=== Section Start ===
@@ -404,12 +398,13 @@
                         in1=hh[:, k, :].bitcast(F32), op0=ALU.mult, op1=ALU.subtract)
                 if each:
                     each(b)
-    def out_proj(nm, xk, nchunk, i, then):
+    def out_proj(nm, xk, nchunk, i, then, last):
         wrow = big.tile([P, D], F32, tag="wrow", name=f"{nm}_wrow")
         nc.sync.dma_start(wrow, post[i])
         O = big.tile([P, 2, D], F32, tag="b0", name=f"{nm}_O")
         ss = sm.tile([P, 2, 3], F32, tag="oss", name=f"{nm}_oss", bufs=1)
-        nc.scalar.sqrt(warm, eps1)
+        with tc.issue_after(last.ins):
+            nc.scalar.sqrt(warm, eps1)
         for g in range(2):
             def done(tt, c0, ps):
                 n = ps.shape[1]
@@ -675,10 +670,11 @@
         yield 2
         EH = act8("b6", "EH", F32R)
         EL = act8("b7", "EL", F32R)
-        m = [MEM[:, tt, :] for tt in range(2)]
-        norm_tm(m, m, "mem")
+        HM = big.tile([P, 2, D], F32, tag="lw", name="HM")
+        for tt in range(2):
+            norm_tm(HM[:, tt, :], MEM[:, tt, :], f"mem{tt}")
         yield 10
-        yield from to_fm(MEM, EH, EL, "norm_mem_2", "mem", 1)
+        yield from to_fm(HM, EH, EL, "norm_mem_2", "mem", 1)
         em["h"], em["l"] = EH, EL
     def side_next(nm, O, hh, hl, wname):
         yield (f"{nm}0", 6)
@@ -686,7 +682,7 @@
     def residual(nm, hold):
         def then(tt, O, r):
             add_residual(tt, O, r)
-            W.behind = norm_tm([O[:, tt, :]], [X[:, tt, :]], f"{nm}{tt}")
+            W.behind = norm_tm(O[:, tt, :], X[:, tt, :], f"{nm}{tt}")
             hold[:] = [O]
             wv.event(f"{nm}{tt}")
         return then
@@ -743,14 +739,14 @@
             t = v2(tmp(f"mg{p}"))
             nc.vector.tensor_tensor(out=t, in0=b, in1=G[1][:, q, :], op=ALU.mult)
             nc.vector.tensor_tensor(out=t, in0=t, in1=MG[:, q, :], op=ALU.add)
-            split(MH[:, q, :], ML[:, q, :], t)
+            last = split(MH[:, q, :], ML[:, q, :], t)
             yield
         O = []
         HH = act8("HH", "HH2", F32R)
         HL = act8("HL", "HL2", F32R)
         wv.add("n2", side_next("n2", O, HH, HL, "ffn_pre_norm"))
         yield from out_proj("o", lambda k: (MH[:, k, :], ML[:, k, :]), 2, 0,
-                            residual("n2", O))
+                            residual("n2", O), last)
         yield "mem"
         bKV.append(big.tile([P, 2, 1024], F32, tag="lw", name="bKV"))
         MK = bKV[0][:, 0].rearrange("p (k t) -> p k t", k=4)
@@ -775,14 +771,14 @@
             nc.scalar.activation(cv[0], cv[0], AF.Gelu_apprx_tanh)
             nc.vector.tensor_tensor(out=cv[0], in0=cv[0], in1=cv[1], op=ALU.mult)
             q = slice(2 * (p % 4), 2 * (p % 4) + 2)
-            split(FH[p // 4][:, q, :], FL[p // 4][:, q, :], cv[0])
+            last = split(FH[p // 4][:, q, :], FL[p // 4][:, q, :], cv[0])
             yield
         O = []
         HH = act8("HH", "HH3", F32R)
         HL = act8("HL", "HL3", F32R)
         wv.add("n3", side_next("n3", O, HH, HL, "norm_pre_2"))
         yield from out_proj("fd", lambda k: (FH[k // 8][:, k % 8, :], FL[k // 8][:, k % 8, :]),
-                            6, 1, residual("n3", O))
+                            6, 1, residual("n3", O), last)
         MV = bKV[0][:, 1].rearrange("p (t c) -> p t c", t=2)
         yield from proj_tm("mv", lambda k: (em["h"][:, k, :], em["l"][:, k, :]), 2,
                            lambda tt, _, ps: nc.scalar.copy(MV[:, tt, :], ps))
=== Section End ===
Task prompt:
Give the listing again in its entirety, exactly as written.

Solution for this exercise:
@@ -404,12 +398,13 @@
                         in1=hh[:, k, :].bitcast(F32), op0=ALU.mult, op1=ALU.subtract)
                 if each:
                     each(b)
-    def out_proj(nm, xk, nchunk, i, then):
+    def out_proj(nm, xk, nchunk, i, then, last):
         wrow = big.tile([P, D], F32, tag="wrow", name=f"{nm}_wrow")
         nc.sync.dma_start(wrow, post[i])
         O = big.tile([P, 2, D], F32, tag="b0", name=f"{nm}_O")
         ss = sm.tile([P, 2, 3], F32, tag="oss", name=f"{nm}_oss", bufs=1)
-        nc.scalar.sqrt(warm, eps1)
+        with tc.issue_after(last.ins):
+            nc.scalar.sqrt(warm, eps1)
         for g in range(2):
             def done(tt, c0, ps):
                 n = ps.shape[1]
@@ -675,10 +670,11 @@
         yield 2
         EH = act8("b6", "EH", F32R)
         EL = act8("b7", "EL", F32R)
-        m = [MEM[:, tt, :] for tt in range(2)]
-        norm_tm(m, m, "mem")
+        HM = big.tile([P, 2, D], F32, tag="lw", name="HM")
+        for tt in range(2):
+            norm_tm(HM[:, tt, :], MEM[:, tt, :], f"mem{tt}")
         yield 10
-        yield from to_fm(MEM, EH, EL, "norm_mem_2", "mem", 1)
+        yield from to_fm(HM, EH, EL, "norm_mem_2", "mem", 1)
         em["h"], em["l"] = EH, EL
     def side_next(nm, O, hh, hl, wname):
         yield (f"{nm}0", 6)
@@ -686,7 +682,7 @@
     def residual(nm, hold):
         def then(tt, O, r):
             add_residual(tt, O, r)
-            W.behind = norm_tm([O[:, tt, :]], [X[:, tt, :]], f"{nm}{tt}")
+            W.behind = norm_tm(O[:, tt, :], X[:, tt, :], f"{nm}{tt}")
             hold[:] = [O]
             wv.event(f"{nm}{tt}")
         return then
@@ -743,14 +739,14 @@
             t = v2(tmp(f"mg{p}"))
             nc.vector.tensor_tensor(out=t, in0=b, in1=G[1][:, q, :], op=ALU.mult)
             nc.vector.tensor_tensor(out=t, in0=t, in1=MG[:, q, :], op=ALU.add)
-            split(MH[:, q, :], ML[:, q, :], t)
+            last = split(MH[:, q, :], ML[:, q, :], t)
             yield
         O = []
         HH = act8("HH", "HH2", F32R)
         HL = act8("HL", "HL2", F32R)
         wv.add("n2", side_next("n2", O, HH, HL, "ffn_pre_norm"))
         yield from out_proj("o", lambda k: (MH[:, k, :], ML[:, k, :]), 2, 0,
-                            residual("n2", O))
+                            residual("n2", O), last)
         yield "mem"
         bKV.append(big.tile([P, 2, 1024], F32, tag="lw", name="bKV"))
         MK = bKV[0][:, 0].rearrange("p (k t) -> p k t", k=4)
@@ -775,14 +771,14 @@
             nc.scalar.activation(cv[0], cv[0], AF.Gelu_apprx_tanh)
             nc.vector.tensor_tensor(out=cv[0], in0=cv[0], in1=cv[1], op=ALU.mult)
             q = slice(2 * (p % 4), 2 * (p % 4) + 2)
-            split(FH[p // 4][:, q, :], FL[p // 4][:, q, :], cv[0])
+            last = split(FH[p // 4][:, q, :], FL[p // 4][:, q, :], cv[0])
             yield
         O = []
         HH = act8("HH", "HH3", F32R)
         HL = act8("HL", "HL3", F32R)
         wv.add("n3", side_next("n3", O, HH, HL, "norm_pre_2"))
         yield from out_proj("fd", lambda k: (FH[k // 8][:, k % 8, :], FL[k // 8][:, k % 8, :]),
-                            6, 1, residual("n3", O))
+                            6, 1, residual("n3", O), last)
         MV = bKV[0][:, 1].rearrange("p (t c) -> p t c", t=2)
         yield from proj_tm("mv", lambda k: (em["h"][:, k, :], em["l"][:, k, :]), 2,
                            lambda tt, _, ps: nc.scalar.copy(MV[:, tt, :], ps))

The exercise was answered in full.